[[ SUPPLIED ENTRIES, beginning ]]

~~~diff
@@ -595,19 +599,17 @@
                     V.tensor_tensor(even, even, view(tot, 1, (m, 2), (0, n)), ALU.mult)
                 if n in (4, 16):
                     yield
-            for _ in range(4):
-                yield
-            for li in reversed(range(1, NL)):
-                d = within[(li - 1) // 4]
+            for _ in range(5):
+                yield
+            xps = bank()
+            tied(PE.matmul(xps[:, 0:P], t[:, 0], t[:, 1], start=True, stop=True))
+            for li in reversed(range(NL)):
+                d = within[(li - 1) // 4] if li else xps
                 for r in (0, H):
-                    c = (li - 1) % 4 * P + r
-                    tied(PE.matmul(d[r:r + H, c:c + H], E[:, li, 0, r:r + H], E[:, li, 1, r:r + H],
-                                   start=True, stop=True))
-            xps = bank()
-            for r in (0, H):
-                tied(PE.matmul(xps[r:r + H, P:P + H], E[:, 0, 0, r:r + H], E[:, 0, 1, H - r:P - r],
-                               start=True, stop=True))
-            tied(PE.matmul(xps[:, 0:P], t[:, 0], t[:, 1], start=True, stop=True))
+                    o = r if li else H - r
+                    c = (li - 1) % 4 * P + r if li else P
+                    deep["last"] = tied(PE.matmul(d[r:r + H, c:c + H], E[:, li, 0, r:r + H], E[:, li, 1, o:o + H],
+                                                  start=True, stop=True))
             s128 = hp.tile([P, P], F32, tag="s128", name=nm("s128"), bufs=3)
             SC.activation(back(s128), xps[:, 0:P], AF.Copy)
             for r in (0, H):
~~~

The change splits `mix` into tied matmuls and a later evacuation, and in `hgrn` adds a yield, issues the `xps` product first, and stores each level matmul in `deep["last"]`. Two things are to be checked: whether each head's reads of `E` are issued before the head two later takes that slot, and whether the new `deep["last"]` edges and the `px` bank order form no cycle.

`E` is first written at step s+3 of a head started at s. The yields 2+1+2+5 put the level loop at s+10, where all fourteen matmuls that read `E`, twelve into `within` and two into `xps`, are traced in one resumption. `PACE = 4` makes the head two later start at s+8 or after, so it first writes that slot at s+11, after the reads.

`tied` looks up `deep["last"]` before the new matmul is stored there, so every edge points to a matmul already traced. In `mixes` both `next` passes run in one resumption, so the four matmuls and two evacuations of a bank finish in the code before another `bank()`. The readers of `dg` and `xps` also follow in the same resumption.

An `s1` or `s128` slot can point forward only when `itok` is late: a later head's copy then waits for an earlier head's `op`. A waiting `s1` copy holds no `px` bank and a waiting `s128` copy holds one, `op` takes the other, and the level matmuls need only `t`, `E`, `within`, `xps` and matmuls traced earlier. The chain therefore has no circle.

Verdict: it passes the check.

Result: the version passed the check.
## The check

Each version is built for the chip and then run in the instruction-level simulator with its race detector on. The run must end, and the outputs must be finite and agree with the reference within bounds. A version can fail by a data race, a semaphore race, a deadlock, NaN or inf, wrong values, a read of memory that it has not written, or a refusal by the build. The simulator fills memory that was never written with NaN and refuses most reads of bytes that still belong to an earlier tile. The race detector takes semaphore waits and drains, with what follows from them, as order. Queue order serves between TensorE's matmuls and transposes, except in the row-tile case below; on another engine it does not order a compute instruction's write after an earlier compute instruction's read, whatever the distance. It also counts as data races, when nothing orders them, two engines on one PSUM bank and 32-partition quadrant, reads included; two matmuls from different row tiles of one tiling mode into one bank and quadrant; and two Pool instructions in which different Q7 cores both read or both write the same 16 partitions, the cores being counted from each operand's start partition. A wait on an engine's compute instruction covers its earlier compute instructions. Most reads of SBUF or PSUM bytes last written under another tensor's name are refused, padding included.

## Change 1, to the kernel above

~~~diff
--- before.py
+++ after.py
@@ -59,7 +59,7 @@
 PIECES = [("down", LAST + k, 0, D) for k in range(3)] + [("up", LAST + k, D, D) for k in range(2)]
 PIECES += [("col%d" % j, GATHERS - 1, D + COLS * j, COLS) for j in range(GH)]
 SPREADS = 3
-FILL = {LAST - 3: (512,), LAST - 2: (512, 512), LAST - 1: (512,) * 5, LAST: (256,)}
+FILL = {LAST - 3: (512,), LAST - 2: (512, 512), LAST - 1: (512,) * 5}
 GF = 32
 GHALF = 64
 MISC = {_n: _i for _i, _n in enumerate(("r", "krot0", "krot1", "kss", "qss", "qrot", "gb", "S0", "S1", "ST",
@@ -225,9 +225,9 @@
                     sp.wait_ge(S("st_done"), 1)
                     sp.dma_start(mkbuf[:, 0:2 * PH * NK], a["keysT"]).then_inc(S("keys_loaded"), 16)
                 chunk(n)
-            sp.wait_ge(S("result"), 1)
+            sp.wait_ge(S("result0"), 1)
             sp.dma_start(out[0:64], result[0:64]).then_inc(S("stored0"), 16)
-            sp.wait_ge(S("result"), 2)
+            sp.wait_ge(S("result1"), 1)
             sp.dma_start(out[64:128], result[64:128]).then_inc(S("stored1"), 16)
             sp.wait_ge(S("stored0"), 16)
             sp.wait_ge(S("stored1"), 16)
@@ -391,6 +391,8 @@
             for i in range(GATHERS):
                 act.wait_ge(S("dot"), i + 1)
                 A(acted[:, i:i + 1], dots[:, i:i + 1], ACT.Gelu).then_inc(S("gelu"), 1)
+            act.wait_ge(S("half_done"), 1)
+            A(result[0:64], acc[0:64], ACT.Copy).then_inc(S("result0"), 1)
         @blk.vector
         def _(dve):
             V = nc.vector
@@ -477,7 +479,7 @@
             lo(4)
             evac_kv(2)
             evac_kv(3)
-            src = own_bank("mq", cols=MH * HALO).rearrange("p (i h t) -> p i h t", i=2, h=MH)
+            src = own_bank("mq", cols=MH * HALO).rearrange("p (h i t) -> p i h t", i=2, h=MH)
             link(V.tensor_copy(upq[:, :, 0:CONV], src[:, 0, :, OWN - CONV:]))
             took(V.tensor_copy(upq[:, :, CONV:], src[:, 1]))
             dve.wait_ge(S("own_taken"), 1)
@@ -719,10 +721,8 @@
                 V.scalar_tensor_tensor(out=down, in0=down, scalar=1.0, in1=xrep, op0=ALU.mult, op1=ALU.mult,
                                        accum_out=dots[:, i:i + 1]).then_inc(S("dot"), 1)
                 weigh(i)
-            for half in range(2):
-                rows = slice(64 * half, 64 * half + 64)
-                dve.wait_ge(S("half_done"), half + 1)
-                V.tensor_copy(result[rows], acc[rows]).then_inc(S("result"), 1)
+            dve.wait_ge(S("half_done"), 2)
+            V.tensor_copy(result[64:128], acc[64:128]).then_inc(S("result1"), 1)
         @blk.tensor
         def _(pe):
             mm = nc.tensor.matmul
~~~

[[ SUPPLIED ENTRIES, end ]]

PROBLEM STATEMENT: Within the material above, output exactly the lines from the one with "The change splits" through the one with "Verdict: it passes the check.", end lines included, and nothing besides.

SOLUTION:
The change splits `mix` into tied matmuls and a later evacuation, and in `hgrn` adds a yield, issues the `xps` product first, and stores each level matmul in `deep["last"]`. Two things are to be checked: whether each head's reads of `E` are issued before the head two later takes that slot, and whether the new `deep["last"]` edges and the `px` bank order form no cycle.

`E` is first written at step s+3 of a head started at s. The yields 2+1+2+5 put the level loop at s+10, where all fourteen matmuls that read `E`, twelve into `within` and two into `xps`, are traced in one resumption. `PACE = 4` makes the head two later start at s+8 or after, so it first writes that slot at s+11, after the reads.

`tied` looks up `deep["last"]` before the new matmul is stored there, so every edge points to a matmul already traced. In `mixes` both `next` passes run in one resumption, so the four matmuls and two evacuations of a bank finish in the code before another `bank()`. The readers of `dg` and `xps` also follow in the same resumption.

An `s1` or `s128` slot can point forward only when `itok` is late: a later head's copy then waits for an earlier head's `op`. A waiting `s1` copy holds no `px` bank and a waiting `s128` copy holds one, `op` takes the other, and the level matmuls need only `t`, `E`, `within`, `xps` and matmuls traced earlier. The chain therefore has no circle.

Verdict: it passes the check.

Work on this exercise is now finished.